Entries taken from a collection:
══════

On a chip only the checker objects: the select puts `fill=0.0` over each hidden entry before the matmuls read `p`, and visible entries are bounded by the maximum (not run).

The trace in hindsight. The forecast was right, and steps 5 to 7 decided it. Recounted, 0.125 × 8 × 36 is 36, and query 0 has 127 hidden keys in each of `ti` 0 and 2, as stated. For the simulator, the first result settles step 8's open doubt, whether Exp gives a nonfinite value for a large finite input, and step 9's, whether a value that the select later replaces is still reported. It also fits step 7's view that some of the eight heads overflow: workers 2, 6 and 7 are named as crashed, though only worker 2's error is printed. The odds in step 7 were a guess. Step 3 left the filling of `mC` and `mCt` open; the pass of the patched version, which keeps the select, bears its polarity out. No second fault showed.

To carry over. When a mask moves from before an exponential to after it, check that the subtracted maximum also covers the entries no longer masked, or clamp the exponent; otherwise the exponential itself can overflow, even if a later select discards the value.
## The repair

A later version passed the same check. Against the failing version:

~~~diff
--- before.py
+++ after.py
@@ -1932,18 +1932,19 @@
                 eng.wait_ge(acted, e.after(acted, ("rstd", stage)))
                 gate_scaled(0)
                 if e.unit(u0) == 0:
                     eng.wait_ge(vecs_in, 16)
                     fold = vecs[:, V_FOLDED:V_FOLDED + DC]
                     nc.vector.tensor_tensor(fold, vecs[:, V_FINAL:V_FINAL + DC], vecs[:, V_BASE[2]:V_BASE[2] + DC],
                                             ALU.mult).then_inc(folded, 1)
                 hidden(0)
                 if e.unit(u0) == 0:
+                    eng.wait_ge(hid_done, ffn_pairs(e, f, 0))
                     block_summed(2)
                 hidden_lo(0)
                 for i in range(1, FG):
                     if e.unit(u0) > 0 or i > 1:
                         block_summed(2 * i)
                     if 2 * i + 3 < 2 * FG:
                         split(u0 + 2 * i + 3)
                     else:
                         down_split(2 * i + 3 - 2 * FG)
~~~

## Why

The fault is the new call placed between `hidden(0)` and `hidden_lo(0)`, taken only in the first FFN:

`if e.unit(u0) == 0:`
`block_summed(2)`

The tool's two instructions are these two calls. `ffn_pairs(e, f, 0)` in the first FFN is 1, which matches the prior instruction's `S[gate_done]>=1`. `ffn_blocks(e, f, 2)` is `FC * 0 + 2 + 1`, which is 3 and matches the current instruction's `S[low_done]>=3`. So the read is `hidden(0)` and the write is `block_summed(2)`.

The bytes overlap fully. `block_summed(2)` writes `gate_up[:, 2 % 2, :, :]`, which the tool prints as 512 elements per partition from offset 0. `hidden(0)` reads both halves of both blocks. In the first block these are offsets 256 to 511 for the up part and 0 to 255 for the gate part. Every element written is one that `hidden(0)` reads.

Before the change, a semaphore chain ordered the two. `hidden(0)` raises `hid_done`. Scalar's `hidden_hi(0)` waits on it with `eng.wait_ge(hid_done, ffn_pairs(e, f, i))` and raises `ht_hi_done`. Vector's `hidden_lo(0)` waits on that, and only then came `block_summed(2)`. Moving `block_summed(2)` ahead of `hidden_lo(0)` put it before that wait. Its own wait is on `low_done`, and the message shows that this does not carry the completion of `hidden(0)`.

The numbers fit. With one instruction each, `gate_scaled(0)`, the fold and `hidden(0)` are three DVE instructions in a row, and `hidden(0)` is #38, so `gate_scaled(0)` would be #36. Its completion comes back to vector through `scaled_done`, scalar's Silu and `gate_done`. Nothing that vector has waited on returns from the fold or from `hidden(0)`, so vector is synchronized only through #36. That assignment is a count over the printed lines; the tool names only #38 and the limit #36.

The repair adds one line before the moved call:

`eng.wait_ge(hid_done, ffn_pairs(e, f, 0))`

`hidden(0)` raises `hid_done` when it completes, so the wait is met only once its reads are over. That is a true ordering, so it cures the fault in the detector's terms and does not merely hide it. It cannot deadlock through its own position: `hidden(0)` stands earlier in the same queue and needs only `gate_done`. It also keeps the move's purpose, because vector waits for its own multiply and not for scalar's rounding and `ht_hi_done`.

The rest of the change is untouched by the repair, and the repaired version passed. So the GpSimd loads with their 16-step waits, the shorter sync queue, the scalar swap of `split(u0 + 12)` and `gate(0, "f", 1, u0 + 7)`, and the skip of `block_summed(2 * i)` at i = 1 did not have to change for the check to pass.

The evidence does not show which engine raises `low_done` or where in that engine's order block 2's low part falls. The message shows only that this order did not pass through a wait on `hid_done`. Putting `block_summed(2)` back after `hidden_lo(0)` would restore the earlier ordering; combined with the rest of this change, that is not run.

══════

TO DO - Without changing a word, write out each entry again.

REPLY TO THE TASK -
On a chip only the checker objects: the select puts `fill=0.0` over each hidden entry before the matmuls read `p`, and visible entries are bounded by the maximum (not run).

The trace in hindsight. The forecast was right, and steps 5 to 7 decided it. Recounted, 0.125 × 8 × 36 is 36, and query 0 has 127 hidden keys in each of `ti` 0 and 2, as stated. For the simulator, the first result settles step 8's open doubt, whether Exp gives a nonfinite value for a large finite input, and step 9's, whether a value that the select later replaces is still reported. It also fits step 7's view that some of the eight heads overflow: workers 2, 6 and 7 are named as crashed, though only worker 2's error is printed. The odds in step 7 were a guess. Step 3 left the filling of `mC` and `mCt` open; the pass of the patched version, which keeps the select, bears its polarity out. No second fault showed.

To carry over. When a mask moves from before an exponential to after it, check that the subtracted maximum also covers the entries no longer masked, or clamp the exponent; otherwise the exponential itself can overflow, even if a later select discards the value.
## The repair

A later version passed the same check. Against the failing version:

~~~diff
--- before.py
+++ after.py
@@ -1932,18 +1932,19 @@
                 eng.wait_ge(acted, e.after(acted, ("rstd", stage)))
                 gate_scaled(0)
                 if e.unit(u0) == 0:
                     eng.wait_ge(vecs_in, 16)
                     fold = vecs[:, V_FOLDED:V_FOLDED + DC]
                     nc.vector.tensor_tensor(fold, vecs[:, V_FINAL:V_FINAL + DC], vecs[:, V_BASE[2]:V_BASE[2] + DC],
                                             ALU.mult).then_inc(folded, 1)
                 hidden(0)
                 if e.unit(u0) == 0:
+                    eng.wait_ge(hid_done, ffn_pairs(e, f, 0))
                     block_summed(2)
                 hidden_lo(0)
                 for i in range(1, FG):
                     if e.unit(u0) > 0 or i > 1:
                         block_summed(2 * i)
                     if 2 * i + 3 < 2 * FG:
                         split(u0 + 2 * i + 3)
                     else:
                         down_split(2 * i + 3 - 2 * FG)
~~~

## Why

The fault is the new call placed between `hidden(0)` and `hidden_lo(0)`, taken only in the first FFN:

`if e.unit(u0) == 0:`
`block_summed(2)`

The tool's two instructions are these two calls. `ffn_pairs(e, f, 0)` in the first FFN is 1, which matches the prior instruction's `S[gate_done]>=1`. `ffn_blocks(e, f, 2)` is `FC * 0 + 2 + 1`, which is 3 and matches the current instruction's `S[low_done]>=3`. So the read is `hidden(0)` and the write is `block_summed(2)`.

The bytes overlap fully. `block_summed(2)` writes `gate_up[:, 2 % 2, :, :]`, which the tool prints as 512 elements per partition from offset 0. `hidden(0)` reads both halves of both blocks. In the first block these are offsets 256 to 511 for the up part and 0 to 255 for the gate part. Every element written is one that `hidden(0)` reads.

Before the change, a semaphore chain ordered the two. `hidden(0)` raises `hid_done`. Scalar's `hidden_hi(0)` waits on it with `eng.wait_ge(hid_done, ffn_pairs(e, f, i))` and raises `ht_hi_done`. Vector's `hidden_lo(0)` waits on that, and only then came `block_summed(2)`. Moving `block_summed(2)` ahead of `hidden_lo(0)` put it before that wait. Its own wait is on `low_done`, and the message shows that this does not carry the completion of `hidden(0)`.

The numbers fit. With one instruction each, `gate_scaled(0)`, the fold and `hidden(0)` are three DVE instructions in a row, and `hidden(0)` is #38, so `gate_scaled(0)` would be #36. Its completion comes back to vector through `scaled_done`, scalar's Silu and `gate_done`. Nothing that vector has waited on returns from the fold or from `hidden(0)`, so vector is synchronized only through #36. That assignment is a count over the printed lines; the tool names only #38 and the limit #36.

The repair adds one line before the moved call:

`eng.wait_ge(hid_done, ffn_pairs(e, f, 0))`

`hidden(0)` raises `hid_done` when it completes, so the wait is met only once its reads are over. That is a true ordering, so it cures the fault in the detector's terms and does not merely hide it. It cannot deadlock through its own position: `hidden(0)` stands earlier in the same queue and needs only `gate_done`. It also keeps the move's purpose, because vector waits for its own multiply and not for scalar's rounding and `ht_hi_done`.

The rest of the change is untouched by the repair, and the repaired version passed. So the GpSimd loads with their 16-step waits, the shorter sync queue, the scalar swap of `split(u0 + 12)` and `gate(0, "f", 1, u0 + 7)`, and the skip of `block_summed(2 * i)` at i = 1 did not have to change for the check to pass.

The evidence does not show which engine raises `low_done` or where in that engine's order block 2's low part falls. The message shows only that this order did not pass through a wait on `hid_done`. Putting `block_summed(2)` back after `hidden_lo(0)` would restore the earlier ordering; combined with the rest of this change, that is not run.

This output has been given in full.